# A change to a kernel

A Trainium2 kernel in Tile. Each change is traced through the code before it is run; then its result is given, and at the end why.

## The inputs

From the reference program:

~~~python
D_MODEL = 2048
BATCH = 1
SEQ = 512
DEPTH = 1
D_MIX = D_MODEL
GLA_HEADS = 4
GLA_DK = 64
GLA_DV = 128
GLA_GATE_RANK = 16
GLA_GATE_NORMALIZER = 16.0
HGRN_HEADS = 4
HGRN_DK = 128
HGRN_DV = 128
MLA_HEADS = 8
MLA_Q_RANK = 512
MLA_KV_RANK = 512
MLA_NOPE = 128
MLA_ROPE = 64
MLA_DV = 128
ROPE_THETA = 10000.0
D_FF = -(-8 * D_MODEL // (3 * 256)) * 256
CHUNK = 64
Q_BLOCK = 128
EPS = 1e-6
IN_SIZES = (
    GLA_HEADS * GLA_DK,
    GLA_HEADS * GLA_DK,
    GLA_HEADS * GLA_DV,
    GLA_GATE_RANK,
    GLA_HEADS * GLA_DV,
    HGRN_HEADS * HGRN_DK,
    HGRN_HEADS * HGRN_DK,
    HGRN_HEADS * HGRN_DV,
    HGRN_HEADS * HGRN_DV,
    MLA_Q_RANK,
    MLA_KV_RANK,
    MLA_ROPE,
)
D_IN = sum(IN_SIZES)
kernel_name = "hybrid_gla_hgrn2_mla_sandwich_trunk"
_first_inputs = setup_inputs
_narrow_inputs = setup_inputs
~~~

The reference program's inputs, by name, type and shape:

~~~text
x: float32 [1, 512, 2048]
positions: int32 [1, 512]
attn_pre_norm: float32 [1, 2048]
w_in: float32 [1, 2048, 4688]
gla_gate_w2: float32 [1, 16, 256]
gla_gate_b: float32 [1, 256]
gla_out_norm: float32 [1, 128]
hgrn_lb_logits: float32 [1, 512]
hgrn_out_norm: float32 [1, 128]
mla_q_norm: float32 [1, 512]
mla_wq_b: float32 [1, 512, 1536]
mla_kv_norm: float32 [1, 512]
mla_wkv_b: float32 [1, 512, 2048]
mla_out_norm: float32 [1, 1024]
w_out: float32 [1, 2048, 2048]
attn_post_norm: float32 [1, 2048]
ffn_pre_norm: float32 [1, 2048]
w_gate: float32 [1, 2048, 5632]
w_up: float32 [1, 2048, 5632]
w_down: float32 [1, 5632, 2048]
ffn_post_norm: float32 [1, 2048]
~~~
-=-=-
#### [What you need to do]
Reproduce the entire listing so that it matches the original in every line.

#### [Response box]
# A change to a kernel

A Trainium2 kernel in Tile. Each change is traced through the code before it is run; then its result is given, and at the end why.

## The inputs

From the reference program:

~~~python
D_MODEL = 2048
BATCH = 1
SEQ = 512
DEPTH = 1
D_MIX = D_MODEL
GLA_HEADS = 4
GLA_DK = 64
GLA_DV = 128
GLA_GATE_RANK = 16
GLA_GATE_NORMALIZER = 16.0
HGRN_HEADS = 4
HGRN_DK = 128
HGRN_DV = 128
MLA_HEADS = 8
MLA_Q_RANK = 512
MLA_KV_RANK = 512
MLA_NOPE = 128
MLA_ROPE = 64
MLA_DV = 128
ROPE_THETA = 10000.0
D_FF = -(-8 * D_MODEL // (3 * 256)) * 256
CHUNK = 64
Q_BLOCK = 128
EPS = 1e-6
IN_SIZES = (
    GLA_HEADS * GLA_DK,
    GLA_HEADS * GLA_DK,
    GLA_HEADS * GLA_DV,
    GLA_GATE_RANK,
    GLA_HEADS * GLA_DV,
    HGRN_HEADS * HGRN_DK,
    HGRN_HEADS * HGRN_DK,
    HGRN_HEADS * HGRN_DV,
    HGRN_HEADS * HGRN_DV,
    MLA_Q_RANK,
    MLA_KV_RANK,
    MLA_ROPE,
)
D_IN = sum(IN_SIZES)
kernel_name = "hybrid_gla_hgrn2_mla_sandwich_trunk"
_first_inputs = setup_inputs
_narrow_inputs = setup_inputs
~~~

The reference program's inputs, by name, type and shape:

~~~text
x: float32 [1, 512, 2048]
positions: int32 [1, 512]
attn_pre_norm: float32 [1, 2048]
w_in: float32 [1, 2048, 4688]
gla_gate_w2: float32 [1, 16, 256]
gla_gate_b: float32 [1, 256]
gla_out_norm: float32 [1, 128]
hgrn_lb_logits: float32 [1, 512]
hgrn_out_norm: float32 [1, 128]
mla_q_norm: float32 [1, 512]
mla_wq_b: float32 [1, 512, 1536]
mla_kv_norm: float32 [1, 512]
mla_wkv_b: float32 [1, 512, 2048]
mla_out_norm: float32 [1, 1024]
w_out: float32 [1, 2048, 2048]
attn_post_norm: float32 [1, 2048]
ffn_pre_norm: float32 [1, 2048]
w_gate: float32 [1, 2048, 5632]
w_up: float32 [1, 2048, 5632]
w_down: float32 [1, 5632, 2048]
ffn_post_norm: float32 [1, 2048]
~~~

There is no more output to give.